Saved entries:

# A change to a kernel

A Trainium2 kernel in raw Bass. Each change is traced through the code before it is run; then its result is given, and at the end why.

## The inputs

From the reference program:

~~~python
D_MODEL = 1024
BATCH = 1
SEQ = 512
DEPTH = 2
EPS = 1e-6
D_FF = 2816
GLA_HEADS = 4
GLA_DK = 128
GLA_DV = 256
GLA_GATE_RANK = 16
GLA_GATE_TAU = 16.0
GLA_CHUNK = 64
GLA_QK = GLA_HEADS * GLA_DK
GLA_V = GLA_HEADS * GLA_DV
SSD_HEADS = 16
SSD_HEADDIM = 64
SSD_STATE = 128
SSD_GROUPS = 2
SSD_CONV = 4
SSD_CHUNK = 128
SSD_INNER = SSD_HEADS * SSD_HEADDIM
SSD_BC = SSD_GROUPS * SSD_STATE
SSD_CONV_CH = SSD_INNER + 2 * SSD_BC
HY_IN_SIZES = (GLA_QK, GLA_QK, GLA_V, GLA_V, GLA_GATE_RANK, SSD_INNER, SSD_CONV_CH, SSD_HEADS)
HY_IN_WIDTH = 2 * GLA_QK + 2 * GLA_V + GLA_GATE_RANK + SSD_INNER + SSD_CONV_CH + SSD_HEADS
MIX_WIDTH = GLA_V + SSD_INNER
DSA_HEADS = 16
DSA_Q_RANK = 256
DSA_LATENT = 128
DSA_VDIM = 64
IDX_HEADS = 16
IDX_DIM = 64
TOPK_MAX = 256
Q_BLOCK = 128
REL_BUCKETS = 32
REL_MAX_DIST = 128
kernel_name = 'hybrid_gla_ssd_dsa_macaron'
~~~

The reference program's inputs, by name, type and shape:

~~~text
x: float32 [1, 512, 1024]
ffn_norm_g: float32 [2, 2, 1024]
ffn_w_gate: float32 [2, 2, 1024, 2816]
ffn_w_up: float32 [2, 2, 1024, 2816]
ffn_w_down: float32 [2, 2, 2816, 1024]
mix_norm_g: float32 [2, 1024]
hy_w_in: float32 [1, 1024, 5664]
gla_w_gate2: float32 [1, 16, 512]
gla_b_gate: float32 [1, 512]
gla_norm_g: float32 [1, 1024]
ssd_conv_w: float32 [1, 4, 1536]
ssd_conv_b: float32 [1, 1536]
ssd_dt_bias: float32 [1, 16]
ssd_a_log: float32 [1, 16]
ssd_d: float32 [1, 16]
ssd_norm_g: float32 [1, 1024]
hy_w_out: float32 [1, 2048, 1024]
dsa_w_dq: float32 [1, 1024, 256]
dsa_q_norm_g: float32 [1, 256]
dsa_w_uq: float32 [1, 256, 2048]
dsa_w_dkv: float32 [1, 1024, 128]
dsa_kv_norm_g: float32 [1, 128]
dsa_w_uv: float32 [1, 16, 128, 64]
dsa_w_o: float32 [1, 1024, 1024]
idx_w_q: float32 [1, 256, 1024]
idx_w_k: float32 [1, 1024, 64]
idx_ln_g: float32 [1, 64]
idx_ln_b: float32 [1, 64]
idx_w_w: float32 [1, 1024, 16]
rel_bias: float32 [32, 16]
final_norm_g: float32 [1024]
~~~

* * *

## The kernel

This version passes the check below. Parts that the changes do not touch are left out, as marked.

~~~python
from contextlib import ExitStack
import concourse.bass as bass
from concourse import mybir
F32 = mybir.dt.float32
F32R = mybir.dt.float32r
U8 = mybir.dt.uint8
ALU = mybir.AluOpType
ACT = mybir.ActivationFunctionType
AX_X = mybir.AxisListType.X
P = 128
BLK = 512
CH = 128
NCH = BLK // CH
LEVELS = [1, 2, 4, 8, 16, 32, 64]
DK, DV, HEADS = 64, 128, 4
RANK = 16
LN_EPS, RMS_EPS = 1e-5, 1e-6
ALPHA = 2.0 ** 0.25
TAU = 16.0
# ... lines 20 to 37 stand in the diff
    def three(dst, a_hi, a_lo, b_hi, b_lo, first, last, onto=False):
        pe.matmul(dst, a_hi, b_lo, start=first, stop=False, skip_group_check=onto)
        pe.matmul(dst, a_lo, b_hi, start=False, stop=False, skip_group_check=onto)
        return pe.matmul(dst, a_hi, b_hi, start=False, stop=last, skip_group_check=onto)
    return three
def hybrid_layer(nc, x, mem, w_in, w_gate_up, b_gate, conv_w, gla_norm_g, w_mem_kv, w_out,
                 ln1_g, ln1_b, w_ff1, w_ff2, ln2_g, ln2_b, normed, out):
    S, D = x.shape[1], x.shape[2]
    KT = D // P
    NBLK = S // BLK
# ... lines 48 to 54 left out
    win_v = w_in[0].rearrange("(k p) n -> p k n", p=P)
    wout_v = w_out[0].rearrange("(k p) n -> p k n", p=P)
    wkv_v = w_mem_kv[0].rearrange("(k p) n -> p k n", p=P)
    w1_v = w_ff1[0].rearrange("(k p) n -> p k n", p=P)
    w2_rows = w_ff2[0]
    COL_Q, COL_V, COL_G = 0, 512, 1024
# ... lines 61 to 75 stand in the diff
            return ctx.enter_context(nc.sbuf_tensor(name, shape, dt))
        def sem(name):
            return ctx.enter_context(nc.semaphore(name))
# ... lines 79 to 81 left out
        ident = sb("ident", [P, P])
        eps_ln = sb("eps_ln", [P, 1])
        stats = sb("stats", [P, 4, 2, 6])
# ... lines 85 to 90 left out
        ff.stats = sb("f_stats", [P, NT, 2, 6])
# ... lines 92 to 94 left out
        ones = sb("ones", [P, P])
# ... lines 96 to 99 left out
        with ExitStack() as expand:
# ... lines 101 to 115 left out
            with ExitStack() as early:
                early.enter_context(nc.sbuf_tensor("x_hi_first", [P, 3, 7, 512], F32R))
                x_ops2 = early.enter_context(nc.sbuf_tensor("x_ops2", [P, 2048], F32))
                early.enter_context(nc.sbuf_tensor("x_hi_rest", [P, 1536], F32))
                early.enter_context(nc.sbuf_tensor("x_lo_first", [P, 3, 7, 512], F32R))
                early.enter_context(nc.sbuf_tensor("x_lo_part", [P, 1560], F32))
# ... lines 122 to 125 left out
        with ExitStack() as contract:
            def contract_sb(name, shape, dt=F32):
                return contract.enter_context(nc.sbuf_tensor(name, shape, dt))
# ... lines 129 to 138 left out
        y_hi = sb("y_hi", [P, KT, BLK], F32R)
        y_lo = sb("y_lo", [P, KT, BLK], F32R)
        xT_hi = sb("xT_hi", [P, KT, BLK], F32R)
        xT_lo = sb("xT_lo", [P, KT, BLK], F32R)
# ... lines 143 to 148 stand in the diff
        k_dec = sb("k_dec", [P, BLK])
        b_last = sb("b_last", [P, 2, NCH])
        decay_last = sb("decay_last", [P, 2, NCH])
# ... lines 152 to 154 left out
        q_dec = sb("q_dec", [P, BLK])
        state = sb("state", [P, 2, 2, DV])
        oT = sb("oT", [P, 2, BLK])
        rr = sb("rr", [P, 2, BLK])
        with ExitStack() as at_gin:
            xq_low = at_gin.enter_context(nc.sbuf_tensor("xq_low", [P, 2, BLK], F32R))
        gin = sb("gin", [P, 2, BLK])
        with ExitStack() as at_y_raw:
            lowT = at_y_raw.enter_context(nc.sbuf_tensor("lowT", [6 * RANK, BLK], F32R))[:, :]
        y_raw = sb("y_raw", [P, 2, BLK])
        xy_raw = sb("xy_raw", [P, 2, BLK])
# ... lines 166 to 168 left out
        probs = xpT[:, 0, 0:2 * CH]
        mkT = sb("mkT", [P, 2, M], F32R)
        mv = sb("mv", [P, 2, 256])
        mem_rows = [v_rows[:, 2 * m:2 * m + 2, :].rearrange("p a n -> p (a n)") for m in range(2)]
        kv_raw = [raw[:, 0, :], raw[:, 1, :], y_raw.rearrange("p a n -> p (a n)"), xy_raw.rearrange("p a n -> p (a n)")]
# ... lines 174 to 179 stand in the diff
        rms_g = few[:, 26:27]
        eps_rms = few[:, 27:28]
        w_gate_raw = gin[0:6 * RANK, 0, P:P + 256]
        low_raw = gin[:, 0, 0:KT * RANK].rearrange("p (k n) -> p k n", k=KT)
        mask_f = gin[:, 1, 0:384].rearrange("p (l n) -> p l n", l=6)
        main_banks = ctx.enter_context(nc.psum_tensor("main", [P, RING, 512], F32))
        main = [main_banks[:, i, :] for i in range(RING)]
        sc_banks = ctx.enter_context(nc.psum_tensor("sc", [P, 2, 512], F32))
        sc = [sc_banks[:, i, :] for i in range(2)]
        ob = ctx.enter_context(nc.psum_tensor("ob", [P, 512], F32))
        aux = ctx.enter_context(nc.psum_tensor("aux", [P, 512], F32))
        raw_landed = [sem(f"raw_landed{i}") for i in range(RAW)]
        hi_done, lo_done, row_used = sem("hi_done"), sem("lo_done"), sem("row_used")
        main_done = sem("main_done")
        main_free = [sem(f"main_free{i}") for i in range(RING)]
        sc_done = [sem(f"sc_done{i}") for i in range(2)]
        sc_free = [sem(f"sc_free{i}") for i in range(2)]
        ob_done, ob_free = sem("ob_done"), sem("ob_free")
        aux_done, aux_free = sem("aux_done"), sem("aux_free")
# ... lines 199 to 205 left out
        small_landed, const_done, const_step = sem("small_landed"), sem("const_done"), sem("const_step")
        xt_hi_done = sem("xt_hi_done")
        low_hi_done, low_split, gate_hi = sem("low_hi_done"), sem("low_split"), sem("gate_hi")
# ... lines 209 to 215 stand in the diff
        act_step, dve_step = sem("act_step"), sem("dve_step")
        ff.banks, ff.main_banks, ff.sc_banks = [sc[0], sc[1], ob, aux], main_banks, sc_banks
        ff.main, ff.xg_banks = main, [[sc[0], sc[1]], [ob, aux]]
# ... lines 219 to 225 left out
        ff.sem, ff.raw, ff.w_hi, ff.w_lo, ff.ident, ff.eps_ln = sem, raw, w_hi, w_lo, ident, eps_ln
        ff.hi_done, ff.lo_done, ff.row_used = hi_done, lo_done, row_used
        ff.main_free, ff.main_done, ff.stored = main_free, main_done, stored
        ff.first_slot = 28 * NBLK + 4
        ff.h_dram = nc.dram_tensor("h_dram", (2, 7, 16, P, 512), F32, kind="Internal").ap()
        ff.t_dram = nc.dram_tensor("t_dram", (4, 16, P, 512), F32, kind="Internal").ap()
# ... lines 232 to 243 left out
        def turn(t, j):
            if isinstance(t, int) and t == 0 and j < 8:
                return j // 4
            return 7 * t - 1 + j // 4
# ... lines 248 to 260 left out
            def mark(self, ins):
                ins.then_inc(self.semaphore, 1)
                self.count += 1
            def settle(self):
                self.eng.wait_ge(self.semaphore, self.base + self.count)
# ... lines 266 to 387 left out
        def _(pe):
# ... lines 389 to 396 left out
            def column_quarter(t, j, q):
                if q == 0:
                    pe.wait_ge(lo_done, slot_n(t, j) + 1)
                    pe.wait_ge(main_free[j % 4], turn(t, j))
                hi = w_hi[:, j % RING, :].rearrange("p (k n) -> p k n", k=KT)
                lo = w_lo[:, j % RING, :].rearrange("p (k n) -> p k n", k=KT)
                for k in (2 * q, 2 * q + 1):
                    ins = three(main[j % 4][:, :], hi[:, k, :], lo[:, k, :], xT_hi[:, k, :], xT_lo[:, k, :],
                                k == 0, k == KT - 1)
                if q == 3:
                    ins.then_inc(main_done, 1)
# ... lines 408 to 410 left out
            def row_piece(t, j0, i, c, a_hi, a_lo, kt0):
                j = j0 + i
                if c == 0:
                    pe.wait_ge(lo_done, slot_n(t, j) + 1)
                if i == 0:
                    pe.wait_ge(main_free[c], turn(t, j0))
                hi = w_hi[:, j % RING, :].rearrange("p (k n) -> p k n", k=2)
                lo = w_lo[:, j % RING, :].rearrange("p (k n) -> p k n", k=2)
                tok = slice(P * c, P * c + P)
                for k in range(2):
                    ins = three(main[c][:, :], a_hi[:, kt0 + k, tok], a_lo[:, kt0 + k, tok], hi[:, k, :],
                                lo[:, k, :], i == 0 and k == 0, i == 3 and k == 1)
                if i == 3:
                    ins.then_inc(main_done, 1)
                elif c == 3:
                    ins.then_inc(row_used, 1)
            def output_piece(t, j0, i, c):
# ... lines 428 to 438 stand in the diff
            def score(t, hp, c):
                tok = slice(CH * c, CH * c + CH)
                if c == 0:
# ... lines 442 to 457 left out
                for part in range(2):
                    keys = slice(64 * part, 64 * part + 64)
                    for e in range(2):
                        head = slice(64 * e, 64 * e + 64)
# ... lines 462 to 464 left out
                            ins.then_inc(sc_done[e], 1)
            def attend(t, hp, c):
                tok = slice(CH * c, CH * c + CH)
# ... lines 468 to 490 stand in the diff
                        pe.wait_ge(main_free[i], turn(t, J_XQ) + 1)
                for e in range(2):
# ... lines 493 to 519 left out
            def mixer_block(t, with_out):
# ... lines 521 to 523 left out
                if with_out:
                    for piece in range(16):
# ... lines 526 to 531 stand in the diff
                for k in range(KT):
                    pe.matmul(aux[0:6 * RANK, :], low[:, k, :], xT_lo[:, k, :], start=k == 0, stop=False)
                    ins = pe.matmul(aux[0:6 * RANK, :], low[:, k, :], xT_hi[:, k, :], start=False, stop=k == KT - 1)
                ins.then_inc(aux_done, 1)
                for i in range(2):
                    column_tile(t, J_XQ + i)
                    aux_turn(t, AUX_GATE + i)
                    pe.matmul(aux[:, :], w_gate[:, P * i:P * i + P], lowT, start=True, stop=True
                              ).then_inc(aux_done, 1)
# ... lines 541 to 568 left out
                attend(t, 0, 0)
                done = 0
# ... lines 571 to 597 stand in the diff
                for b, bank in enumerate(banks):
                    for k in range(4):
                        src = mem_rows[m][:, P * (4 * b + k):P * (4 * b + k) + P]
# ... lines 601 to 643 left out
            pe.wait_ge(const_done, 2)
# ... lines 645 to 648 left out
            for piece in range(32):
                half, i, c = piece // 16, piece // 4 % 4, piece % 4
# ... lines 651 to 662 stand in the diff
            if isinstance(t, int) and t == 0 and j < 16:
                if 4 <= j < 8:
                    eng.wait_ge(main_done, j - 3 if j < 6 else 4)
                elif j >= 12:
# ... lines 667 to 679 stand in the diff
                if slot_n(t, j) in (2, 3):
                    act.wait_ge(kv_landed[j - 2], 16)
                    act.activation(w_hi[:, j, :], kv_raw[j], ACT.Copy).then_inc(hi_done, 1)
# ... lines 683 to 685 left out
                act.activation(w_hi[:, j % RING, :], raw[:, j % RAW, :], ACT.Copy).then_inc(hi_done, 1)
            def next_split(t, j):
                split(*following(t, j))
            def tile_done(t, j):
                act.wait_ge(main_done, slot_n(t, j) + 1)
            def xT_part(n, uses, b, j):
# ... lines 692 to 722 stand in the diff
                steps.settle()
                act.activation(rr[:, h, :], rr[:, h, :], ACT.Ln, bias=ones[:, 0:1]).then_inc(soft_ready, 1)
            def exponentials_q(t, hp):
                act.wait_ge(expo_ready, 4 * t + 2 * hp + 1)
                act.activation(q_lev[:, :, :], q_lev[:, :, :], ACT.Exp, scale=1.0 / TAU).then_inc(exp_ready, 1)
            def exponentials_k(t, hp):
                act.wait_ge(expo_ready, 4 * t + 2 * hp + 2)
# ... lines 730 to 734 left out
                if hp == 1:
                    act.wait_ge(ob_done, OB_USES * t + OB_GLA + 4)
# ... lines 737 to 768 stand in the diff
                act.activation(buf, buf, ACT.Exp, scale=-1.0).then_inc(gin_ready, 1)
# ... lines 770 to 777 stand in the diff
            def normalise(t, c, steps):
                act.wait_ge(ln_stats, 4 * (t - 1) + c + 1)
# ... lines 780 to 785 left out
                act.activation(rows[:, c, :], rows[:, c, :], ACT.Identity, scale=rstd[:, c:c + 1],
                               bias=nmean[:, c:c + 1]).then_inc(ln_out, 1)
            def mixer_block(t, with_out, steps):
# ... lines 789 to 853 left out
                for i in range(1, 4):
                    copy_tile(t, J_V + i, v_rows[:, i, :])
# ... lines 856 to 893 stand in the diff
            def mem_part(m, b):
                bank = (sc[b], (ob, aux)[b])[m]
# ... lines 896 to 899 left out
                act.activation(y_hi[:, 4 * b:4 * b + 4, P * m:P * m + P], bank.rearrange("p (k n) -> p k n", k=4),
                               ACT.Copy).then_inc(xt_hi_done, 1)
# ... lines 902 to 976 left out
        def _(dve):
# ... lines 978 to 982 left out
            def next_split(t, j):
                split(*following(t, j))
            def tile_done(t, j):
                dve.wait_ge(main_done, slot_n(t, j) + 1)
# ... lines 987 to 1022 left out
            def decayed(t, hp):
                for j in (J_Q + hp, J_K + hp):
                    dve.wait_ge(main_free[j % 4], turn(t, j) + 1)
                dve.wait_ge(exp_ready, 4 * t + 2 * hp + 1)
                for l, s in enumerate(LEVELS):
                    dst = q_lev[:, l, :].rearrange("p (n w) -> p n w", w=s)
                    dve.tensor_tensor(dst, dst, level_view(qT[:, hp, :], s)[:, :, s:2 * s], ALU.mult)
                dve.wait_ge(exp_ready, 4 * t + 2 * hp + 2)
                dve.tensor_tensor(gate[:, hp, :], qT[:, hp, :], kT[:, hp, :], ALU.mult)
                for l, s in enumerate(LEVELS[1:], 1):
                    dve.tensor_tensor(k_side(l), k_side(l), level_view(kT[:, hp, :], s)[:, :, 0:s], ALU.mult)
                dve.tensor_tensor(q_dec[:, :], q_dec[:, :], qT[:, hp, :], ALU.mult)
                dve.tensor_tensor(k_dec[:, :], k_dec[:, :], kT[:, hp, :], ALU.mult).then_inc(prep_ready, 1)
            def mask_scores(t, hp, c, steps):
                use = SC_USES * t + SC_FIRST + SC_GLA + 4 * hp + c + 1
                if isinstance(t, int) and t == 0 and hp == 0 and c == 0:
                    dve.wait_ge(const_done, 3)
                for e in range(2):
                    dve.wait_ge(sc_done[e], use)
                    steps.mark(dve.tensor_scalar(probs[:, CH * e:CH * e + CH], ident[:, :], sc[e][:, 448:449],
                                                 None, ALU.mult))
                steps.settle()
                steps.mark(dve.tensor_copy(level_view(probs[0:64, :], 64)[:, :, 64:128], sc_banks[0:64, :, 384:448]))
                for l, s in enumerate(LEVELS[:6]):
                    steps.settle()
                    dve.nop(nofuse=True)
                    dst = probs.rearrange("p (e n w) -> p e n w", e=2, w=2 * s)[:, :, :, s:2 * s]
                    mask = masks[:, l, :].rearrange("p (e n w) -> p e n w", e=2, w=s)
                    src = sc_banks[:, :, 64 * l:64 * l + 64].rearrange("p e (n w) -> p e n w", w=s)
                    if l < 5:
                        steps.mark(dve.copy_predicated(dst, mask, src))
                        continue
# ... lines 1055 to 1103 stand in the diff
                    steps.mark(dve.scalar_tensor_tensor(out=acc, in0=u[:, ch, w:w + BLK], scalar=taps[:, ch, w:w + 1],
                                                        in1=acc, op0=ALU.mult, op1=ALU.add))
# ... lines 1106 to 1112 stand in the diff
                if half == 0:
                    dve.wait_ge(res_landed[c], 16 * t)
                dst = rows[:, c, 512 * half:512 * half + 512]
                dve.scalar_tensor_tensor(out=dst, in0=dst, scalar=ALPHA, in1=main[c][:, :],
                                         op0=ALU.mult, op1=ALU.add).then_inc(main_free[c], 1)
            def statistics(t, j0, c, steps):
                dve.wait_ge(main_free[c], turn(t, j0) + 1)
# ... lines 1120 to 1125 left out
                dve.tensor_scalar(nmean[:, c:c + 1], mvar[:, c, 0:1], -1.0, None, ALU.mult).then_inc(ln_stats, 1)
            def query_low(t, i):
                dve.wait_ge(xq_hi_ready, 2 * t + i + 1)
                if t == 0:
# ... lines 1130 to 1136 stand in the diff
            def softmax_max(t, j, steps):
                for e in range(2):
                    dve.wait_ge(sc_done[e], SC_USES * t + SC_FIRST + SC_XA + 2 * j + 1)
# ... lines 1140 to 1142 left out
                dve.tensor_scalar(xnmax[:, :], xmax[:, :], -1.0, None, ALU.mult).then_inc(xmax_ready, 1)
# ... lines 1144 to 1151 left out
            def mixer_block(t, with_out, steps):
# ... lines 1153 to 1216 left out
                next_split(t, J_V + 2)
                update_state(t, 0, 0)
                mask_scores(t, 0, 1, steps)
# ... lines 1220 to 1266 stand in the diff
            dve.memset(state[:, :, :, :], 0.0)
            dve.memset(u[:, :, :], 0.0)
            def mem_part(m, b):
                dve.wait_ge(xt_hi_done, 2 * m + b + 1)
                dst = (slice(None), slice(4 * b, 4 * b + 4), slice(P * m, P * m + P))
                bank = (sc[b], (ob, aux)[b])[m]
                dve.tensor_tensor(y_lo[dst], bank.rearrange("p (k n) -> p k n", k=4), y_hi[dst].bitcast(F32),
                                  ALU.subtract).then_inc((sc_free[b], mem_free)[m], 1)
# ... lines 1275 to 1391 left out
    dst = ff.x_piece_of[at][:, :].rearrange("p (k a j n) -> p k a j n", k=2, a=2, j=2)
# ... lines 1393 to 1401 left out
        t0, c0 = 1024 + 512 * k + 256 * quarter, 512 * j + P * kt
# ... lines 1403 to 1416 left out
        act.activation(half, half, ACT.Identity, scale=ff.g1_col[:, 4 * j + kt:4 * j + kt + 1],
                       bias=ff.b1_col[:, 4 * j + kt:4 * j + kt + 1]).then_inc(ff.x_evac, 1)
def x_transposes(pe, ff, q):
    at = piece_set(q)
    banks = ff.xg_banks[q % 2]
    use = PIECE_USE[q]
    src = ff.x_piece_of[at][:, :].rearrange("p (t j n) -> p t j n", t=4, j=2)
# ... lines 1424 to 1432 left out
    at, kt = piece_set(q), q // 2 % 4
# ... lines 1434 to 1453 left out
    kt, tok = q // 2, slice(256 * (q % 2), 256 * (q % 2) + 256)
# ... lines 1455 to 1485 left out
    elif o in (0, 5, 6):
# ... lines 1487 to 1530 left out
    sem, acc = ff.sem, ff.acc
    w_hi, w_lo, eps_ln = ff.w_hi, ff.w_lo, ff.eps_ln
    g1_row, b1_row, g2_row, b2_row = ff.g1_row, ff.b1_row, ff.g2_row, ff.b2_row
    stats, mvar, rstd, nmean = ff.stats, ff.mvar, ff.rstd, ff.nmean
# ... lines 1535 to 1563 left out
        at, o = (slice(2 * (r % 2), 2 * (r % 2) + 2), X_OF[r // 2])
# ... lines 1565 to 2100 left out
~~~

▶ GOAL OF THE EXERCISE:
If a line in the records above contains the string "mybir", copy that line out.

▶ FINAL ANSWER:
from concourse import mybir
F32 = mybir.dt.float32
F32R = mybir.dt.float32r
U8 = mybir.dt.uint8
ALU = mybir.AluOpType
ACT = mybir.ActivationFunctionType
AX_X = mybir.AxisListType.X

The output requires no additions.